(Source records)
═══
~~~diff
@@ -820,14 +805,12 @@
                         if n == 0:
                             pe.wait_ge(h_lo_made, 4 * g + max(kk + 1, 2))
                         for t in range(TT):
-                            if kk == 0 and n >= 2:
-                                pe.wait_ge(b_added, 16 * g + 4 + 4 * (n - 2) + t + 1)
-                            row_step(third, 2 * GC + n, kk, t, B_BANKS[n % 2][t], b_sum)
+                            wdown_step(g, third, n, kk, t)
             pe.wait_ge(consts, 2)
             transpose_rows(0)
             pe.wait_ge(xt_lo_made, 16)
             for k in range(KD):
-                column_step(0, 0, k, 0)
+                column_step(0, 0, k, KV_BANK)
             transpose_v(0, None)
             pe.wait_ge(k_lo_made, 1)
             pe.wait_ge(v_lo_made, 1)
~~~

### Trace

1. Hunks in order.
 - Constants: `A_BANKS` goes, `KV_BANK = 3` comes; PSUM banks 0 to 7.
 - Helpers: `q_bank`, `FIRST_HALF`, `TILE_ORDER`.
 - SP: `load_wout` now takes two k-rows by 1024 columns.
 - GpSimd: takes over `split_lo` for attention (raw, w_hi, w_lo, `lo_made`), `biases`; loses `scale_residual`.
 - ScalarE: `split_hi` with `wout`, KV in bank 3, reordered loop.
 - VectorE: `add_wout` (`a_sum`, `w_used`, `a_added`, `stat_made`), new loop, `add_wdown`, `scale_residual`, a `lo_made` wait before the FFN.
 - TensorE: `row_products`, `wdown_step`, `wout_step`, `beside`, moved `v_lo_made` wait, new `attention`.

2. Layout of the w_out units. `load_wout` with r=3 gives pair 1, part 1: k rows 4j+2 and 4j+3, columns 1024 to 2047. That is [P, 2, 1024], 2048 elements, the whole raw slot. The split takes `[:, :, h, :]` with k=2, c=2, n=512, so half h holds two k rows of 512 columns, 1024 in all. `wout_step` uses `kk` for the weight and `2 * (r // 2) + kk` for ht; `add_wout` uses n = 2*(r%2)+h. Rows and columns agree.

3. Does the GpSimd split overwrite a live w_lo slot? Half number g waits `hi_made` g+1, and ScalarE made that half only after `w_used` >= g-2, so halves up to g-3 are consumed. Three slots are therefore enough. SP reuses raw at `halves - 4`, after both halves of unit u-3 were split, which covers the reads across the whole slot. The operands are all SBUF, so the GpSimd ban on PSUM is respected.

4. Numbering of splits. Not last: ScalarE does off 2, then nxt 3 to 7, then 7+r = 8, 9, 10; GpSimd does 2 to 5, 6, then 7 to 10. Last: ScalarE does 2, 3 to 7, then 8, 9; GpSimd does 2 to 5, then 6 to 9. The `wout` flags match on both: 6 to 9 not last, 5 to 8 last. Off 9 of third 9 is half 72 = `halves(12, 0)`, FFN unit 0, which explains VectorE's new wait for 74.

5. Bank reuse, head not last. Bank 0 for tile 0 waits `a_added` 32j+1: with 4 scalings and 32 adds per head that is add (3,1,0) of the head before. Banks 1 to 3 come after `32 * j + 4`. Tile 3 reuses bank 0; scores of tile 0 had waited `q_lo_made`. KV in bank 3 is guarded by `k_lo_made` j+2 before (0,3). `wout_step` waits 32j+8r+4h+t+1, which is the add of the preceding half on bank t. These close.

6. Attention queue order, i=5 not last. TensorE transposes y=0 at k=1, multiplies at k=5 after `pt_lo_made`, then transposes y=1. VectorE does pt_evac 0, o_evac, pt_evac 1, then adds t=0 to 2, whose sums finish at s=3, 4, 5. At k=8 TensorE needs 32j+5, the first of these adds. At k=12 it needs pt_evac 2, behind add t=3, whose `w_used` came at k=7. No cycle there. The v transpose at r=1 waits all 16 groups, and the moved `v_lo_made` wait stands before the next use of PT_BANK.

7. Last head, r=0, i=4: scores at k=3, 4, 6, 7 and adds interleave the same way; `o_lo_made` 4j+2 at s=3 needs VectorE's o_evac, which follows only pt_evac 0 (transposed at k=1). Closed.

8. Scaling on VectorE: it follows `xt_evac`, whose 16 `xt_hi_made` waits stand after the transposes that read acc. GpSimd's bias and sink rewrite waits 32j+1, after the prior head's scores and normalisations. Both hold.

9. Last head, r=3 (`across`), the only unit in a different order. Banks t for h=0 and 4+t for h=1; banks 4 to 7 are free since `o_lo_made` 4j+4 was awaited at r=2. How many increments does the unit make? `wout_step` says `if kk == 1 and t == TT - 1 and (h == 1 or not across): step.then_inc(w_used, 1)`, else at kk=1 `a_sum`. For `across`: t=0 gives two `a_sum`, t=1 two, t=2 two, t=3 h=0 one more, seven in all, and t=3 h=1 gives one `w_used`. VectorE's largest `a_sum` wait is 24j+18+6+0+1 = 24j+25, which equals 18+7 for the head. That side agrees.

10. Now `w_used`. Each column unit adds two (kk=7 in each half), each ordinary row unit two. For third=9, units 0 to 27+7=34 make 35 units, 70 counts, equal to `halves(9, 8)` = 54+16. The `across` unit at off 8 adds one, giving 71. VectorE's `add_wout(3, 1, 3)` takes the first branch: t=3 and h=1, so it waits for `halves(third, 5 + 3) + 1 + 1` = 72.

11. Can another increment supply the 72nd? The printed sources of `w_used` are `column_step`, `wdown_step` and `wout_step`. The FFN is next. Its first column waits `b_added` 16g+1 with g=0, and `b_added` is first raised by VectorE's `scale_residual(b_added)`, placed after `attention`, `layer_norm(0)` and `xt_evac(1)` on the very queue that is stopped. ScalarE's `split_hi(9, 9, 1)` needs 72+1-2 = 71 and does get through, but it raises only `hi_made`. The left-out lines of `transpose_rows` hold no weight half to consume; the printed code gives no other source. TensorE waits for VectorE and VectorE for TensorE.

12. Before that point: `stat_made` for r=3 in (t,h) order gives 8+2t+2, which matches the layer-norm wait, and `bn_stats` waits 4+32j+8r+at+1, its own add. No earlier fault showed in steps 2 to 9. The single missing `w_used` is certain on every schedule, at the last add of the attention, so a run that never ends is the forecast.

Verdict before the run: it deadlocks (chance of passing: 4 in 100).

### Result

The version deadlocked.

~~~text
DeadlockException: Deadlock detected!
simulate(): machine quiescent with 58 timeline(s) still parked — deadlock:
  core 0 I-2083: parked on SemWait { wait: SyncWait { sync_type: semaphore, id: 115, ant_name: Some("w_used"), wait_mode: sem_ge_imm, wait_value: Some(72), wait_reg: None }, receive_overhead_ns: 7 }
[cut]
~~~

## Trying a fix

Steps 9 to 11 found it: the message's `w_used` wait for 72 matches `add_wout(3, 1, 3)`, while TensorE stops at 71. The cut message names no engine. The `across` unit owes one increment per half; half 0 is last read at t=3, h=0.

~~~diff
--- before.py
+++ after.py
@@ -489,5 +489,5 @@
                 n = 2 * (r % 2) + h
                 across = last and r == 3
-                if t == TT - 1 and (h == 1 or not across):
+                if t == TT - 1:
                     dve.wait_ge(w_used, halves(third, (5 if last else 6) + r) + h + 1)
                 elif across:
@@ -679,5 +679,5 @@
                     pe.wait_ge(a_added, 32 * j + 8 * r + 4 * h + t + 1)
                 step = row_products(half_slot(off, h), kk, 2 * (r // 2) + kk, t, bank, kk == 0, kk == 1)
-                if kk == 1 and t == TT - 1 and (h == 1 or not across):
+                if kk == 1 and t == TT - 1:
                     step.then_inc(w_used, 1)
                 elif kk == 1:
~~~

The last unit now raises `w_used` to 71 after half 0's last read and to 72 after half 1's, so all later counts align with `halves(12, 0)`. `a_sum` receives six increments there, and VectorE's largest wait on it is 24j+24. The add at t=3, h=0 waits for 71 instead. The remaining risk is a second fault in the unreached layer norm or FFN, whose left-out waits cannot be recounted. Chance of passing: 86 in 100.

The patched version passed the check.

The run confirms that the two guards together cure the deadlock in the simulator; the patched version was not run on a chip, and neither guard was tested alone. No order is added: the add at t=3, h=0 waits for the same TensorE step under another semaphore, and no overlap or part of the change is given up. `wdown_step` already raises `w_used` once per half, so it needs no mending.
═══
Repeat verbatim the opening run of entries, ending with the line that contains "banks 0 to 7.".

◆ **Task response**:
~~~diff
@@ -820,14 +805,12 @@
                         if n == 0:
                             pe.wait_ge(h_lo_made, 4 * g + max(kk + 1, 2))
                         for t in range(TT):
-                            if kk == 0 and n >= 2:
-                                pe.wait_ge(b_added, 16 * g + 4 + 4 * (n - 2) + t + 1)
-                            row_step(third, 2 * GC + n, kk, t, B_BANKS[n % 2][t], b_sum)
+                            wdown_step(g, third, n, kk, t)
             pe.wait_ge(consts, 2)
             transpose_rows(0)
             pe.wait_ge(xt_lo_made, 16)
             for k in range(KD):
-                column_step(0, 0, k, 0)
+                column_step(0, 0, k, KV_BANK)
             transpose_v(0, None)
             pe.wait_ge(k_lo_made, 1)
             pe.wait_ge(v_lo_made, 1)
~~~

### Trace

1. Hunks in order.
 - Constants: `A_BANKS` goes, `KV_BANK = 3` comes; PSUM banks 0 to 7.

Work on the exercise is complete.